- WORK ORDER -
Return the data below exactly, but only from the line containing "The near version" through the line containing "The trace in", with both of those lines included.

** Opening ENTRIES SUPPLIED block **

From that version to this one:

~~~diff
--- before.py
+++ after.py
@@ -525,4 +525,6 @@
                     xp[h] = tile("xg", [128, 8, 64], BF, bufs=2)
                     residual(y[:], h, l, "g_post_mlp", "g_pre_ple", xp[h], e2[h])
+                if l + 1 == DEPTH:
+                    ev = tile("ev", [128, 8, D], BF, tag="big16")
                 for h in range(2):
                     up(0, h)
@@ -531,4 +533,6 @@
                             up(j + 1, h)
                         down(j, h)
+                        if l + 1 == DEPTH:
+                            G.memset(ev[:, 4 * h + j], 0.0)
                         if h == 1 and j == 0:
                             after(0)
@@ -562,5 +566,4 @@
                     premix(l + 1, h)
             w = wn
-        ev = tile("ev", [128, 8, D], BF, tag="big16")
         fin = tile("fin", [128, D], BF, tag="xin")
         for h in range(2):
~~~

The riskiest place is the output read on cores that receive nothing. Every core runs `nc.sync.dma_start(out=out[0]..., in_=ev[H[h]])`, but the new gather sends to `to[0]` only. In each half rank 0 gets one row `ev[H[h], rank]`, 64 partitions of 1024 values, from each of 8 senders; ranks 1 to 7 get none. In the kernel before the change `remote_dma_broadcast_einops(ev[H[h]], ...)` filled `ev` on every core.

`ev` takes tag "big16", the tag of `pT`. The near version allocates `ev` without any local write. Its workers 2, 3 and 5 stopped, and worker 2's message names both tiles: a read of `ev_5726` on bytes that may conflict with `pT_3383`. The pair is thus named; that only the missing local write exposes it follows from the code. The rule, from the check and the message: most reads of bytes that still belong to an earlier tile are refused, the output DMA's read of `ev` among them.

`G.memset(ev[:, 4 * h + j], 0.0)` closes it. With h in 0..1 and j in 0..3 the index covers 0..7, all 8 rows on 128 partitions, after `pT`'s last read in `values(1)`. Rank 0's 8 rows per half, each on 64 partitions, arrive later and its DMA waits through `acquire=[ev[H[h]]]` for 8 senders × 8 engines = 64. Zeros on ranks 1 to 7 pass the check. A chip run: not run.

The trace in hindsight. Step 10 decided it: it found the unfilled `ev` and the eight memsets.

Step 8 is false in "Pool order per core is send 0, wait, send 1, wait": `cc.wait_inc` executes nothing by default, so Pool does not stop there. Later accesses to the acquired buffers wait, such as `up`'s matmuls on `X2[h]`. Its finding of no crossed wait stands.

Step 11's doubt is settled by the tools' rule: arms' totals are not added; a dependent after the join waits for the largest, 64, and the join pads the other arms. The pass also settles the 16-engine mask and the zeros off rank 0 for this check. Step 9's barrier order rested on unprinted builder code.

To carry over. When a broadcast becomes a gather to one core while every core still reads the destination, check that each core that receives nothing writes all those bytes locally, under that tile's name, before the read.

** Closing ENTRIES SUPPLIED block **

- SOLUTION -
`ev` takes tag "big16", the tag of `pT`. The near version allocates `ev` without any local write. Its workers 2, 3 and 5 stopped, and worker 2's message names both tiles: a read of `ev_5726` on bytes that may conflict with `pT_3383`. The pair is thus named; that only the missing local write exposes it follows from the code. The rule, from the check and the message: most reads of bytes that still belong to an earlier tile are refused, the output DMA's read of `ev` among them.

`G.memset(ev[:, 4 * h + j], 0.0)` closes it. With h in 0..1 and j in 0..3 the index covers 0..7, all 8 rows on 128 partitions, after `pT`'s last read in `values(1)`. Rank 0's 8 rows per half, each on 64 partitions, arrive later and its DMA waits through `acquire=[ev[H[h]]]` for 8 senders × 8 engines = 64. Zeros on ranks 1 to 7 pass the check. A chip run: not run.

The trace in hindsight. Step 10 decided it: it found the unfilled `ev` and the eight memsets.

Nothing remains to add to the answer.